→ Problem requirements
Scan the material for the word "rearrange" and return every matching line.

→ Given data
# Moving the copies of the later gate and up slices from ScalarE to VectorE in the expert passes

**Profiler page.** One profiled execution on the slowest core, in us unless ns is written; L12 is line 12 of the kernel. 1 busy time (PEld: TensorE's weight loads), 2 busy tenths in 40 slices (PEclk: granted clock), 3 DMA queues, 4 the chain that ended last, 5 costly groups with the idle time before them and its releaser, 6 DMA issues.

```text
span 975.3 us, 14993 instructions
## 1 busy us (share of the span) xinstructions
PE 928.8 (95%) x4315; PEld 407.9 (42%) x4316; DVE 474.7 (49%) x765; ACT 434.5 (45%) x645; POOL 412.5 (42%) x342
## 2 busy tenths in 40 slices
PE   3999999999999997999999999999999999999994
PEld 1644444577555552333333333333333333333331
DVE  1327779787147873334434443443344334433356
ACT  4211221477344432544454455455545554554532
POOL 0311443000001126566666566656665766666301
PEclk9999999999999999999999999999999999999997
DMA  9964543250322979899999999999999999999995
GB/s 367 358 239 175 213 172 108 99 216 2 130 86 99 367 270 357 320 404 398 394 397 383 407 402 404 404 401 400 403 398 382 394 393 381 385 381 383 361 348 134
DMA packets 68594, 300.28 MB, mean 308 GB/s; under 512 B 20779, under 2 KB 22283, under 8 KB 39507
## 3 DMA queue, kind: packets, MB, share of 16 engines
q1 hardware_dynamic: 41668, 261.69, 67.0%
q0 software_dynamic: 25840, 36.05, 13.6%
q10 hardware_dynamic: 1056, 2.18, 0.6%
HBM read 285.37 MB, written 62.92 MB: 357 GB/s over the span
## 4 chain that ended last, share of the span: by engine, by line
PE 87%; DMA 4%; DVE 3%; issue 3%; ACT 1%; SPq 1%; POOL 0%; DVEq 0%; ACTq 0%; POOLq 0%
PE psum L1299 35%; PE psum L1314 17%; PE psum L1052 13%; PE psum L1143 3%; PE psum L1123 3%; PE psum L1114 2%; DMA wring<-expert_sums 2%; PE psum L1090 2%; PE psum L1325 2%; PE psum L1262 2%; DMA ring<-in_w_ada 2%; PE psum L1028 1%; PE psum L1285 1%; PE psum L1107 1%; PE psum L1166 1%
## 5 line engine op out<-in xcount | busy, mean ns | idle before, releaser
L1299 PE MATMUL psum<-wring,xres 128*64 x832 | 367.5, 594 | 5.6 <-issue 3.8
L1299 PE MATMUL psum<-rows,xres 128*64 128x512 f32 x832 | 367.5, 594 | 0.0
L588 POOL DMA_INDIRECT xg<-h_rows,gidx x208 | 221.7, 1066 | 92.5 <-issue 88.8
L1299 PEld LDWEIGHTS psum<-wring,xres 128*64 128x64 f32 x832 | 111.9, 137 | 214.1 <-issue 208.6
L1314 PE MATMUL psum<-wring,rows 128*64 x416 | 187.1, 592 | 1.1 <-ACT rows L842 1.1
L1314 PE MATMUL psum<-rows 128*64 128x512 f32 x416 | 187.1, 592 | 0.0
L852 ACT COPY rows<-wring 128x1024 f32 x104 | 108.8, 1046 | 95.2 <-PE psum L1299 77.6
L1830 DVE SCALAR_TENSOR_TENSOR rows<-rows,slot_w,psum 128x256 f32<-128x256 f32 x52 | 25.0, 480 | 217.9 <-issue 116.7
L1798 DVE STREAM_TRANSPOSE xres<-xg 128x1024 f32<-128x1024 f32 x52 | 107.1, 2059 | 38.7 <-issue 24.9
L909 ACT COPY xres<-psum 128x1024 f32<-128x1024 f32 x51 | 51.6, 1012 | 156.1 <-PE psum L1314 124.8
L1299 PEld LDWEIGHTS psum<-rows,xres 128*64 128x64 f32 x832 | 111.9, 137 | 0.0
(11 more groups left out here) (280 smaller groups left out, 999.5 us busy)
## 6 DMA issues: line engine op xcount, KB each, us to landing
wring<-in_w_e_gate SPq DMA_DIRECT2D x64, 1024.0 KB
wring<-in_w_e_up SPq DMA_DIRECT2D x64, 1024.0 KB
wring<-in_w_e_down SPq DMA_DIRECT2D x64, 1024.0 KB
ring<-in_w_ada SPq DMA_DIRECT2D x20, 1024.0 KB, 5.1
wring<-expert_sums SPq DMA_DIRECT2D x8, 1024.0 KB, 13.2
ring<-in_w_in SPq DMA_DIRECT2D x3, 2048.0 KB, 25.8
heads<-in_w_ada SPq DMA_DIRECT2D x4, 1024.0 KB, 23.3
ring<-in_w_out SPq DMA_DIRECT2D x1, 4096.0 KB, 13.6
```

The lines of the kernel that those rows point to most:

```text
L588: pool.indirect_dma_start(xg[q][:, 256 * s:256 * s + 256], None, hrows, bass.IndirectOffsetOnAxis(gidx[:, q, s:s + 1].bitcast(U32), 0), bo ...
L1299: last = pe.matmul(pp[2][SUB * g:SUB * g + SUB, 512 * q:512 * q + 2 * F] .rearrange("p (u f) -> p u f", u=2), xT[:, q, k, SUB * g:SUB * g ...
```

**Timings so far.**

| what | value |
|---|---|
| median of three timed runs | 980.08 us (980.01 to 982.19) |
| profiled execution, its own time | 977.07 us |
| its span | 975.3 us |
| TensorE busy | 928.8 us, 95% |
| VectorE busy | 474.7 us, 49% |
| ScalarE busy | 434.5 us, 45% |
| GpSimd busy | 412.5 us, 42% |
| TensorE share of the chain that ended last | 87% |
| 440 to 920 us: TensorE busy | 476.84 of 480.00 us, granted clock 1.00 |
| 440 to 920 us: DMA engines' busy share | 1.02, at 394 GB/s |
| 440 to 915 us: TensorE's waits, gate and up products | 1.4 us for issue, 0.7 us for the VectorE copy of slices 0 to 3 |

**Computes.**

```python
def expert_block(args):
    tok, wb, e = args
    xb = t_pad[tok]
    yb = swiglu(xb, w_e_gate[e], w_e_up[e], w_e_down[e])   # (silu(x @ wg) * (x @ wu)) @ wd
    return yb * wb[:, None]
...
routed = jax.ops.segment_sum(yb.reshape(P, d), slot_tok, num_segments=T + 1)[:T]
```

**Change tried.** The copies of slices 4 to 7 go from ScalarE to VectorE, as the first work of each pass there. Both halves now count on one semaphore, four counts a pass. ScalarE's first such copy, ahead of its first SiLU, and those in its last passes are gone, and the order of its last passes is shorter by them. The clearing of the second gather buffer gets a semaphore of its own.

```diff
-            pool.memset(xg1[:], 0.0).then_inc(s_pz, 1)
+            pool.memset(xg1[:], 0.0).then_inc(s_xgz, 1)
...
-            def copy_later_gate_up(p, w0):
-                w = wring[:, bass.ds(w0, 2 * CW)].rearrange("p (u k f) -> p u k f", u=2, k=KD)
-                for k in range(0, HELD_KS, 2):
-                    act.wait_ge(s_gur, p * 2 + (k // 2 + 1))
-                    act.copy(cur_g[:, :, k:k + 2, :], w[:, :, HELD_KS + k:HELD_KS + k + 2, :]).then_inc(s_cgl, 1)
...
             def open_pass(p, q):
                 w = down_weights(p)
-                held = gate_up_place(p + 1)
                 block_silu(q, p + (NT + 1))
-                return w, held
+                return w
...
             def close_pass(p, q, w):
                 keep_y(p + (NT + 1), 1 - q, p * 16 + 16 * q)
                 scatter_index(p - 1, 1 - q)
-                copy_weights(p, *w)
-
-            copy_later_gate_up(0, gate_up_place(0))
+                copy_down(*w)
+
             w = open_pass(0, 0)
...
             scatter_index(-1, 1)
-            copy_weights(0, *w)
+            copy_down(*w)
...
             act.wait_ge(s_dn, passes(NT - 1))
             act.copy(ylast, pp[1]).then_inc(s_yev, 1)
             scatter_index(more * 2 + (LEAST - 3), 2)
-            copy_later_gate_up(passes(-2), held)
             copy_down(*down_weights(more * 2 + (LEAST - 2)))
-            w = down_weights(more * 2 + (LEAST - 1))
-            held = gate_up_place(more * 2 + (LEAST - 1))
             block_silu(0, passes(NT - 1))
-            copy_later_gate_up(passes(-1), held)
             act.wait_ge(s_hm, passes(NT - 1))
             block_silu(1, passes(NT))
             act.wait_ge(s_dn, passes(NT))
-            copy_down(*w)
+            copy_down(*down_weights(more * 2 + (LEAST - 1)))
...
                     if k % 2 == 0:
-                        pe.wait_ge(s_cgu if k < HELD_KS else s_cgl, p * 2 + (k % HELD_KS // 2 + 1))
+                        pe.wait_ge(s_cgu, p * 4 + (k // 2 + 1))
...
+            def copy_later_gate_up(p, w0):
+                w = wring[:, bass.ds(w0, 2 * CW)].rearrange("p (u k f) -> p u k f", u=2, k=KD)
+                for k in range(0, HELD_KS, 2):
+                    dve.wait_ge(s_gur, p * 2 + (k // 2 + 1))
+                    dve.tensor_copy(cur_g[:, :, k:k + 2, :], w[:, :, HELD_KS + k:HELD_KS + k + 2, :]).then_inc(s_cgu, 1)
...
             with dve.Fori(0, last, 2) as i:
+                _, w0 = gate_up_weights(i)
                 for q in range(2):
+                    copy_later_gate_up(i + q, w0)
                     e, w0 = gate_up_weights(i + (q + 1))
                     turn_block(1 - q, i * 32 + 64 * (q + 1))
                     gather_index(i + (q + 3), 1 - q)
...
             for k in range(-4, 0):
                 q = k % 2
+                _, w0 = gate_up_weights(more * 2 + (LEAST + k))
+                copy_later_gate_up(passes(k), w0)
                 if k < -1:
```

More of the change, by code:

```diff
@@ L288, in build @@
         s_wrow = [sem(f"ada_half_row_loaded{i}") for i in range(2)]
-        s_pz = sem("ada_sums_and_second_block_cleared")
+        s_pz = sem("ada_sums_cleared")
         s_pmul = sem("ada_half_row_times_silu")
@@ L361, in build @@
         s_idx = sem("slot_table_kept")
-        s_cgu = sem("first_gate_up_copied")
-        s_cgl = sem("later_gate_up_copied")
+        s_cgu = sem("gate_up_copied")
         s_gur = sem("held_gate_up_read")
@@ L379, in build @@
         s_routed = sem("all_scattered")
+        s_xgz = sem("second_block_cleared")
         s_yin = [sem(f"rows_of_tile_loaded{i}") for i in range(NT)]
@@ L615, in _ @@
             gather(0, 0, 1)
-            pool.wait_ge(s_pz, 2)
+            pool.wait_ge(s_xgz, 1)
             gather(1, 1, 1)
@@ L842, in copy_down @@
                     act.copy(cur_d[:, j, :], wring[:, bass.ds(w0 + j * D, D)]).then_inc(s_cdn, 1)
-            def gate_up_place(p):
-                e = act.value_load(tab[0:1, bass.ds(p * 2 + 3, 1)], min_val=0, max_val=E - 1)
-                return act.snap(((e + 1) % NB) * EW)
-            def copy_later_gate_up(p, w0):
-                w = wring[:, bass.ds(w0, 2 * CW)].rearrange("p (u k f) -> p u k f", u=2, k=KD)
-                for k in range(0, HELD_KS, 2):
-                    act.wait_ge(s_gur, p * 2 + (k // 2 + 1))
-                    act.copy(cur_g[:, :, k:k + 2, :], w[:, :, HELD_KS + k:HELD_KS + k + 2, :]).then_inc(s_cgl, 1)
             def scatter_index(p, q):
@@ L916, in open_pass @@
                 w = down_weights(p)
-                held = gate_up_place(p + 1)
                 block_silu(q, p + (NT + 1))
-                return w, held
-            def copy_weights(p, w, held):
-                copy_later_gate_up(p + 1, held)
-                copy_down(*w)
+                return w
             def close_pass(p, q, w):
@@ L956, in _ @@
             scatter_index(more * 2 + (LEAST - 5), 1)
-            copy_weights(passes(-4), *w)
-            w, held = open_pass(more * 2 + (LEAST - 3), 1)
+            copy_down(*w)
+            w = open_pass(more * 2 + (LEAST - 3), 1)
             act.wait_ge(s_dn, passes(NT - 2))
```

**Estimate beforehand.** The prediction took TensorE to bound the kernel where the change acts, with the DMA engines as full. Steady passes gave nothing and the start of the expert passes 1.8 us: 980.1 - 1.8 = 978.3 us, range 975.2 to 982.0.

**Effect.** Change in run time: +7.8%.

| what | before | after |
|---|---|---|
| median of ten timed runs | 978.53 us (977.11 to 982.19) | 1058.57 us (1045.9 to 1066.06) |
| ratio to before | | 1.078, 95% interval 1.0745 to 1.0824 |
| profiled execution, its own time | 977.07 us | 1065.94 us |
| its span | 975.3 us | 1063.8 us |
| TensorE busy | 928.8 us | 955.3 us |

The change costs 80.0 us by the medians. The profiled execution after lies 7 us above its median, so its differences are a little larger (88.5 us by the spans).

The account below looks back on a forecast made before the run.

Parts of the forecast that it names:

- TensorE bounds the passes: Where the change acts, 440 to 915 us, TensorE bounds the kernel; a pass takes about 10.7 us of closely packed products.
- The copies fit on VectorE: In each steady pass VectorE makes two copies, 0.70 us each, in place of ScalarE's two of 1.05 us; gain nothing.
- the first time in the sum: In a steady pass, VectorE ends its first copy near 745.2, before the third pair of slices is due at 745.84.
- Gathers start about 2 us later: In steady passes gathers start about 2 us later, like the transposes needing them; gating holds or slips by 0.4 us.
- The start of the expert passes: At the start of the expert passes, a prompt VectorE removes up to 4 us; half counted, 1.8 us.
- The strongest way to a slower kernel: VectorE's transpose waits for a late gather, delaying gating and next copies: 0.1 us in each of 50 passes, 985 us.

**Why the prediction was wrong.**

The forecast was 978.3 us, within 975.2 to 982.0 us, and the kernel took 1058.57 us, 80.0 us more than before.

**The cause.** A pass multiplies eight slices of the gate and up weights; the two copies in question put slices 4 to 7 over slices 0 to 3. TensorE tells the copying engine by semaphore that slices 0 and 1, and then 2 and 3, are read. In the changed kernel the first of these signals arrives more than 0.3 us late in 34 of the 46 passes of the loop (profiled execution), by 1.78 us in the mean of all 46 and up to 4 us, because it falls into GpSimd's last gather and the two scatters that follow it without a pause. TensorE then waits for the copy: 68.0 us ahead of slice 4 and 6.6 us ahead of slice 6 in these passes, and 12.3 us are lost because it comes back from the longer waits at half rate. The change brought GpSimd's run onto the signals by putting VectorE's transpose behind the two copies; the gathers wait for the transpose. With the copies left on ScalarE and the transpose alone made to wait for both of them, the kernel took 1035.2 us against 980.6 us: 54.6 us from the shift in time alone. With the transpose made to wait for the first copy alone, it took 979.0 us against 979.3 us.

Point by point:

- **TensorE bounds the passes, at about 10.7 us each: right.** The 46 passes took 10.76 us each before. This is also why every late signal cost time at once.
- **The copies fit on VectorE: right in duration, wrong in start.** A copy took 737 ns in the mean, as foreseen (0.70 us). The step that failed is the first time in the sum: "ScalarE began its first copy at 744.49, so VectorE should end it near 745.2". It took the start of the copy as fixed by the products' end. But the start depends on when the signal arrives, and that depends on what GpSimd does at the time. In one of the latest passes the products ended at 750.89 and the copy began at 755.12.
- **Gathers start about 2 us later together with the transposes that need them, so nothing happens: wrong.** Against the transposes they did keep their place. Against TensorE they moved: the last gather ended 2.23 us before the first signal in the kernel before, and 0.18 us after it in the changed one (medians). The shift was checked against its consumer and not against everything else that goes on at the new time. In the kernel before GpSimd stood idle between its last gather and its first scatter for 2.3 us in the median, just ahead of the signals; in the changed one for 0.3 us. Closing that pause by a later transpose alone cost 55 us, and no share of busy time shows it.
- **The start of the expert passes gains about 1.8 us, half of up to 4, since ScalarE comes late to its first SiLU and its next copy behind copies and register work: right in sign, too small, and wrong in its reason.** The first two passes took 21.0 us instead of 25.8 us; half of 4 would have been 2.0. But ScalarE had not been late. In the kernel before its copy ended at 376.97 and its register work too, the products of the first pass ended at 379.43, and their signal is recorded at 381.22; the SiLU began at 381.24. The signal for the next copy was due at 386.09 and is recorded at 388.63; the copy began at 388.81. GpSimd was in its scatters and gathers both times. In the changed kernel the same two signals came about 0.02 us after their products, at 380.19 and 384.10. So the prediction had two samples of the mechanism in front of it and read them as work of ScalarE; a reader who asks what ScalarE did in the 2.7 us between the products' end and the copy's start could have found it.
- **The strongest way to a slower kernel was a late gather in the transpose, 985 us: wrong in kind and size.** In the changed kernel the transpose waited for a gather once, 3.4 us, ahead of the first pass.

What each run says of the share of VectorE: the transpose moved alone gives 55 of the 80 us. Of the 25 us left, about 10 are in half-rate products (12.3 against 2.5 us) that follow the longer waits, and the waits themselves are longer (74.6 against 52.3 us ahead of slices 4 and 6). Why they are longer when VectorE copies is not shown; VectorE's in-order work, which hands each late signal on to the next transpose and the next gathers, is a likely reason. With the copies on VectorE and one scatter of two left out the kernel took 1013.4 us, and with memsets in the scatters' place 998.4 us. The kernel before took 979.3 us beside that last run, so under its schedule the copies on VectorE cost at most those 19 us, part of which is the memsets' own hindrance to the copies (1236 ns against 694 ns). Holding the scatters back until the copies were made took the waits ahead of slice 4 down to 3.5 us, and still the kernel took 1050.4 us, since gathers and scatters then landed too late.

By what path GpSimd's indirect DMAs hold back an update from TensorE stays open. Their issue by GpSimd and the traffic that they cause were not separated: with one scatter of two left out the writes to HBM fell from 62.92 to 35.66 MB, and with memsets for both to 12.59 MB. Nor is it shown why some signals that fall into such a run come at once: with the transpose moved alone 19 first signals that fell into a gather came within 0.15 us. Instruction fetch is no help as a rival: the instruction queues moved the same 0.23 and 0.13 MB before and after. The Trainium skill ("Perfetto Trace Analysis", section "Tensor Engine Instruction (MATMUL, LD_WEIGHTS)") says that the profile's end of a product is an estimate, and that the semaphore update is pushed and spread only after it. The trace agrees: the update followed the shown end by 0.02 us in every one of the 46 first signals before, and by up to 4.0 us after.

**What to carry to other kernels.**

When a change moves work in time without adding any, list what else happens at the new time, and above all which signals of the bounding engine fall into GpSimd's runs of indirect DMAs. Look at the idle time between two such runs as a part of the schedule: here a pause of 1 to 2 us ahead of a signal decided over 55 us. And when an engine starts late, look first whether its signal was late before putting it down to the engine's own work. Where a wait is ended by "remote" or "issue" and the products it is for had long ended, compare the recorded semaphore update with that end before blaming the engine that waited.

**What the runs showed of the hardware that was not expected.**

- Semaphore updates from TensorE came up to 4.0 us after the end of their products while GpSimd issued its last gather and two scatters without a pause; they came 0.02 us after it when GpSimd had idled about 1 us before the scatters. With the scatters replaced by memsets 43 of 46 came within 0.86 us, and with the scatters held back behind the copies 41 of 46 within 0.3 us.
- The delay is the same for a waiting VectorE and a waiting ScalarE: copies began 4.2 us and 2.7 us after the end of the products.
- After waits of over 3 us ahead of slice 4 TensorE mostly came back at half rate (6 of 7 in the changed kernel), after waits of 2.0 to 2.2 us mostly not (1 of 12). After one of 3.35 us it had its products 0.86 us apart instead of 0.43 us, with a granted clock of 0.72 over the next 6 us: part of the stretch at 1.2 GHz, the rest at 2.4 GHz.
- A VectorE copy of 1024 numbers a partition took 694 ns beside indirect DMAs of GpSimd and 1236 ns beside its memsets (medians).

→ Answer to this problem
L1299: last = pe.matmul(pp[2][SUB * g:SUB * g + SUB, 512 * q:512 * q + 2 * F] .rearrange("p (u f) -> p u f", u=2), xT[:, q, k, SUB * g:SUB * g ...
-                w = wring[:, bass.ds(w0, 2 * CW)].rearrange("p (u k f) -> p u k f", u=2, k=KD)
+                w = wring[:, bass.ds(w0, 2 * CW)].rearrange("p (u k f) -> p u k f", u=2, k=KD)
-                w = wring[:, bass.ds(w0, 2 * CW)].rearrange("p (u k f) -> p u k f", u=2, k=KD)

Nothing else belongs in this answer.